■ Problem: Type out all the records once more, exactly.

━━━━━━━━━━━━━━━━━━━━

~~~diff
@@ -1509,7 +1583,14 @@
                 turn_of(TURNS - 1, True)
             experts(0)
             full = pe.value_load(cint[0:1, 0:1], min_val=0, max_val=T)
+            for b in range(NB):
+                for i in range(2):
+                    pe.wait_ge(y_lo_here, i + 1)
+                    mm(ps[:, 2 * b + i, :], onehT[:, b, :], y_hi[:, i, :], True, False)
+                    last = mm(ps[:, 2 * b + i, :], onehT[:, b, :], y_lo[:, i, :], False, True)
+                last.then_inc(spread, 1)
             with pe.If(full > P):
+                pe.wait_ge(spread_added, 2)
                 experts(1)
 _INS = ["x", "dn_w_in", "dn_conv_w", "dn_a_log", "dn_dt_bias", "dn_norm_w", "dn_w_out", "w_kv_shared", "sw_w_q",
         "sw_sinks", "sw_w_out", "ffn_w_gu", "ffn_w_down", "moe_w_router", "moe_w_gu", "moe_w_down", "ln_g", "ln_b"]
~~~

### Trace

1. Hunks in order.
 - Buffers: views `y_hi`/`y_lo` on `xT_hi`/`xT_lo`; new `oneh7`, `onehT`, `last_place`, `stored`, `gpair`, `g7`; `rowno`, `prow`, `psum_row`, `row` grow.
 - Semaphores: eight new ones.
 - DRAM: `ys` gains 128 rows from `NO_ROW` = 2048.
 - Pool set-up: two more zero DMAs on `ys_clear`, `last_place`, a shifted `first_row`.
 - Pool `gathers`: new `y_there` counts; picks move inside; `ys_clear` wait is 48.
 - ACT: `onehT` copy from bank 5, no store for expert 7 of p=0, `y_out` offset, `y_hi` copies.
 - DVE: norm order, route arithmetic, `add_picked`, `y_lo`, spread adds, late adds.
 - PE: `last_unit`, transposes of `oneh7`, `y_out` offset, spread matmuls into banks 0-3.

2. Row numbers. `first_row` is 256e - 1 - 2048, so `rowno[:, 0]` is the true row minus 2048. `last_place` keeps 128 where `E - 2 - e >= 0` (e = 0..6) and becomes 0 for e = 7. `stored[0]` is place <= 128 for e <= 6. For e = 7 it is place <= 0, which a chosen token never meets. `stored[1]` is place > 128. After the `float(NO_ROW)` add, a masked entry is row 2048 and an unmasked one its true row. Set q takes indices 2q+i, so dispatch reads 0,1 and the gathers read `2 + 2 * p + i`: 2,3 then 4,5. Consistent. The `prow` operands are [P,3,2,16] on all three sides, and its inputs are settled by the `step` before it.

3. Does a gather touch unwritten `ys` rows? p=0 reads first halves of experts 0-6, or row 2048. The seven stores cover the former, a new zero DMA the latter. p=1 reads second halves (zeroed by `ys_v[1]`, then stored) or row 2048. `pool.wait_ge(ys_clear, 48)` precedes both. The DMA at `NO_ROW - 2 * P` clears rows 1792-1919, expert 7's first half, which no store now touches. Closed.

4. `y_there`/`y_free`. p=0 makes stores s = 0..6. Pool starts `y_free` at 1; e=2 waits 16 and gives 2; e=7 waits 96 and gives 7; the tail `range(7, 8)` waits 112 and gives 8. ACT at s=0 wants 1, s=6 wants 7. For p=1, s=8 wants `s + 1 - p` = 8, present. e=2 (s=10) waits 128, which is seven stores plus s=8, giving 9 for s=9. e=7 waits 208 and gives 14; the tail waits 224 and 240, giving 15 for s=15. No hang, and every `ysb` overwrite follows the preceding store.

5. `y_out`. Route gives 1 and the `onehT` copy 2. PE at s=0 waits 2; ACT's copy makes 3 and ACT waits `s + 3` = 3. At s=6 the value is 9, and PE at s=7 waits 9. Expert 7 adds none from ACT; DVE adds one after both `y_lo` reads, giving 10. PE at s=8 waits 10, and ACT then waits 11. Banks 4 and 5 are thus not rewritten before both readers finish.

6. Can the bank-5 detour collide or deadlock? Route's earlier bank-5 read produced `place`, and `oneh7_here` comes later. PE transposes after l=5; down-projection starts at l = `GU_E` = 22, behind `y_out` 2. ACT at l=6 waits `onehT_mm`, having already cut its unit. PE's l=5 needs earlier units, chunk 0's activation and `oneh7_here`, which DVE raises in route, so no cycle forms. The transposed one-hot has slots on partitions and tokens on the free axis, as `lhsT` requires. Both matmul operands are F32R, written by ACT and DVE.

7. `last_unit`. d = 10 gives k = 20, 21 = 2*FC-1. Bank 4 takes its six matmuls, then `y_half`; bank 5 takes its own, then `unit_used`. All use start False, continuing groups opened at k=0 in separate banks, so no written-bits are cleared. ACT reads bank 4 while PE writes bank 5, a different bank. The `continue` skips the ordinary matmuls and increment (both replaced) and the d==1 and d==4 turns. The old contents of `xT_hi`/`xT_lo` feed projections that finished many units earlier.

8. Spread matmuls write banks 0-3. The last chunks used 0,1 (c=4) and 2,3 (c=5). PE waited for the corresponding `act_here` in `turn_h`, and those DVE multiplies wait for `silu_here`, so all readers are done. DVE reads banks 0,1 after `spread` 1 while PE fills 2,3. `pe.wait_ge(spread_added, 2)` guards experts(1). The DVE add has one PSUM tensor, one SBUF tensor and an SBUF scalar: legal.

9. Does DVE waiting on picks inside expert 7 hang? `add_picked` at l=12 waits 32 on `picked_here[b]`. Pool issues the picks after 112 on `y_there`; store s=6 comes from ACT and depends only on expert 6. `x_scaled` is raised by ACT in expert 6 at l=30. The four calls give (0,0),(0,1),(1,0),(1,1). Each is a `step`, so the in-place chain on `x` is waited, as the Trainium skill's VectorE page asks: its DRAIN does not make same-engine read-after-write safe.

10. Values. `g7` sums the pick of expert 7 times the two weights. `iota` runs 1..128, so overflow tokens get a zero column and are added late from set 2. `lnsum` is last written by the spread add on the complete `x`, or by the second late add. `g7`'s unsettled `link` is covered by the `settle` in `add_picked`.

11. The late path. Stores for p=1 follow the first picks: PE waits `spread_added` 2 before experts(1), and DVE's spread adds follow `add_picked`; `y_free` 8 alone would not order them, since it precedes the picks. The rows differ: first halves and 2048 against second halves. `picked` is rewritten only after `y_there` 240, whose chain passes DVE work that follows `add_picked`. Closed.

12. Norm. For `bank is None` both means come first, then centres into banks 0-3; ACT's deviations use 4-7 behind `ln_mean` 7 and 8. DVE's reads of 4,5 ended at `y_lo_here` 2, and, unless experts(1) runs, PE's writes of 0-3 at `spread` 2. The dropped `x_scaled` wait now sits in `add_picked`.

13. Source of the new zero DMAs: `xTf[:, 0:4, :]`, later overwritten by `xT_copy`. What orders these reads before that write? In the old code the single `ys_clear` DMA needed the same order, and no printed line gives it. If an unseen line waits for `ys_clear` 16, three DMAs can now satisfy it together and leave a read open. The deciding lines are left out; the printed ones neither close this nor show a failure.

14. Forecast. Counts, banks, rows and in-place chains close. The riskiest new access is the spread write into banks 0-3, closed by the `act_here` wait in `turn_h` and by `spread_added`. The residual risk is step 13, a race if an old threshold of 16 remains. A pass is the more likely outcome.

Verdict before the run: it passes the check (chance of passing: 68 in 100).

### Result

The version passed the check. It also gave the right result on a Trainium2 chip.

━━━━━━━━━━━━━━━━━━━━

■ Written reply:
~~~diff
@@ -1509,7 +1583,14 @@
                 turn_of(TURNS - 1, True)
             experts(0)
             full = pe.value_load(cint[0:1, 0:1], min_val=0, max_val=T)
+            for b in range(NB):
+                for i in range(2):
+                    pe.wait_ge(y_lo_here, i + 1)
+                    mm(ps[:, 2 * b + i, :], onehT[:, b, :], y_hi[:, i, :], True, False)
+                    last = mm(ps[:, 2 * b + i, :], onehT[:, b, :], y_lo[:, i, :], False, True)
+                last.then_inc(spread, 1)
             with pe.If(full > P):
+                pe.wait_ge(spread_added, 2)
                 experts(1)
 _INS = ["x", "dn_w_in", "dn_conv_w", "dn_a_log", "dn_dt_bias", "dn_norm_w", "dn_w_out", "w_kv_shared", "sw_w_q",
         "sw_sinks", "sw_w_out", "ffn_w_gu", "ffn_w_down", "moe_w_router", "moe_w_gu", "moe_w_down", "ln_g", "ln_b"]
~~~

### Trace

1. Hunks in order.
 - Buffers: views `y_hi`/`y_lo` on `xT_hi`/`xT_lo`; new `oneh7`, `onehT`, `last_place`, `stored`, `gpair`, `g7`; `rowno`, `prow`, `psum_row`, `row` grow.
 - Semaphores: eight new ones.
 - DRAM: `ys` gains 128 rows from `NO_ROW` = 2048.
 - Pool set-up: two more zero DMAs on `ys_clear`, `last_place`, a shifted `first_row`.
 - Pool `gathers`: new `y_there` counts; picks move inside; `ys_clear` wait is 48.
 - ACT: `onehT` copy from bank 5, no store for expert 7 of p=0, `y_out` offset, `y_hi` copies.
 - DVE: norm order, route arithmetic, `add_picked`, `y_lo`, spread adds, late adds.
 - PE: `last_unit`, transposes of `oneh7`, `y_out` offset, spread matmuls into banks 0-3.

2. Row numbers. `first_row` is 256e - 1 - 2048, so `rowno[:, 0]` is the true row minus 2048. `last_place` keeps 128 where `E - 2 - e >= 0` (e = 0..6) and becomes 0 for e = 7. `stored[0]` is place <= 128 for e <= 6. For e = 7 it is place <= 0, which a chosen token never meets. `stored[1]` is place > 128. After the `float(NO_ROW)` add, a masked entry is row 2048 and an unmasked one its true row. Set q takes indices 2q+i, so dispatch reads 0,1 and the gathers read `2 + 2 * p + i`: 2,3 then 4,5. Consistent. The `prow` operands are [P,3,2,16] on all three sides, and its inputs are settled by the `step` before it.

3. Does a gather touch unwritten `ys` rows? p=0 reads first halves of experts 0-6, or row 2048. The seven stores cover the former, a new zero DMA the latter. p=1 reads second halves (zeroed by `ys_v[1]`, then stored) or row 2048. `pool.wait_ge(ys_clear, 48)` precedes both. The DMA at `NO_ROW - 2 * P` clears rows 1792-1919, expert 7's first half, which no store now touches. Closed.

4. `y_there`/`y_free`. p=0 makes stores s = 0..6. Pool starts `y_free` at 1; e=2 waits 16 and gives 2; e=7 waits 96 and gives 7; the tail `range(7, 8)` waits 112 and gives 8. ACT at s=0 wants 1, s=6 wants 7. For p=1, s=8 wants `s + 1 - p` = 8, present. e=2 (s=10) waits 128, which is seven stores plus s=8, giving 9 for s=9. e=7 waits 208 and gives 14; the tail waits 224 and 240, giving 15 for s=15. No hang, and every `ysb` overwrite follows the preceding store.

5. `y_out`. Route gives 1 and the `onehT` copy 2. PE at s=0 waits 2; ACT's copy makes 3 and ACT waits `s + 3` = 3. At s=6 the value is 9, and PE at s=7 waits 9. Expert 7 adds none from ACT; DVE adds one after both `y_lo` reads, giving 10. PE at s=8 waits 10, and ACT then waits 11. Banks 4 and 5 are thus not rewritten before both readers finish.

6. Can the bank-5 detour collide or deadlock? Route's earlier bank-5 read produced `place`, and `oneh7_here` comes later. PE transposes after l=5; down-projection starts at l = `GU_E` = 22, behind `y_out` 2. ACT at l=6 waits `onehT_mm`, having already cut its unit. PE's l=5 needs earlier units, chunk 0's activation and `oneh7_here`, which DVE raises in route, so no cycle forms. The transposed one-hot has slots on partitions and tokens on the free axis, as `lhsT` requires. Both matmul operands are F32R, written by ACT and DVE.

7. `last_unit`. d = 10 gives k = 20, 21 = 2*FC-1. Bank 4 takes its six matmuls, then `y_half`; bank 5 takes its own, then `unit_used`. All use start False, continuing groups opened at k=0 in separate banks, so no written-bits are cleared. ACT reads bank 4 while PE writes bank 5, a different bank. The `continue` skips the ordinary matmuls and increment (both replaced) and the d==1 and d==4 turns. The old contents of `xT_hi`/`xT_lo` feed projections that finished many units earlier.

8. Spread matmuls write banks 0-3. The last chunks used 0,1 (c=4) and 2,3 (c=5). PE waited for the corresponding `act_here` in `turn_h`, and those DVE multiplies wait for `silu_here`, so all readers are done. DVE reads banks 0,1 after `spread` 1 while PE fills 2,3. `pe.wait_ge(spread_added, 2)` guards experts(1). The DVE add has one PSUM tensor, one SBUF tensor and an SBUF scalar: legal.

9. Does DVE waiting on picks inside expert 7 hang? `add_picked` at l=12 waits 32 on `picked_here[b]`. Pool issues the picks after 112 on `y_there`; store s=6 comes from ACT and depends only on expert 6. `x_scaled` is raised by ACT in expert 6 at l=30. The four calls give (0,0),(0,1),(1,0),(1,1). Each is a `step`, so the in-place chain on `x` is waited, as the Trainium skill's VectorE page asks: its DRAIN does not make same-engine read-after-write safe.

10. Values. `g7` sums the pick of expert 7 times the two weights. `iota` runs 1..128, so overflow tokens get a zero column and are added late from set 2. `lnsum` is last written by the spread add on the complete `x`, or by the second late add. `g7`'s unsettled `link` is covered by the `settle` in `add_picked`.

11. The late path. Stores for p=1 follow the first picks: PE waits `spread_added` 2 before experts(1), and DVE's spread adds follow `add_picked`; `y_free` 8 alone would not order them, since it precedes the picks. The rows differ: first halves and 2048 against second halves. `picked` is rewritten only after `y_there` 240, whose chain passes DVE work that follows `add_picked`. Closed.

12. Norm. For `bank is None` both means come first, then centres into banks 0-3; ACT's deviations use 4-7 behind `ln_mean` 7 and 8. DVE's reads of 4,5 ended at `y_lo_here` 2, and, unless experts(1) runs, PE's writes of 0-3 at `spread` 2. The dropped `x_scaled` wait now sits in `add_picked`.

13. Source of the new zero DMAs: `xTf[:, 0:4, :]`, later overwritten by `xT_copy`. What orders these reads before that write? In the old code the single `ys_clear` DMA needed the same order, and no printed line gives it. If an unseen line waits for `ys_clear` 16, three DMAs can now satisfy it together and leave a read open. The deciding lines are left out; the printed ones neither close this nor show a failure.

14. Forecast. Counts, banks, rows and in-place chains close. The riskiest new access is the spread write into banks 0-3, closed by the `act_here` wait in `turn_h` and by `spread_added`. The residual risk is step 13, a race if an old threshold of 16 remains. A pass is the more likely outcome.

Verdict before the run: it passes the check (chance of passing: 68 in 100).

### Result

The version passed the check. It also gave the right result on a Trainium2 chip.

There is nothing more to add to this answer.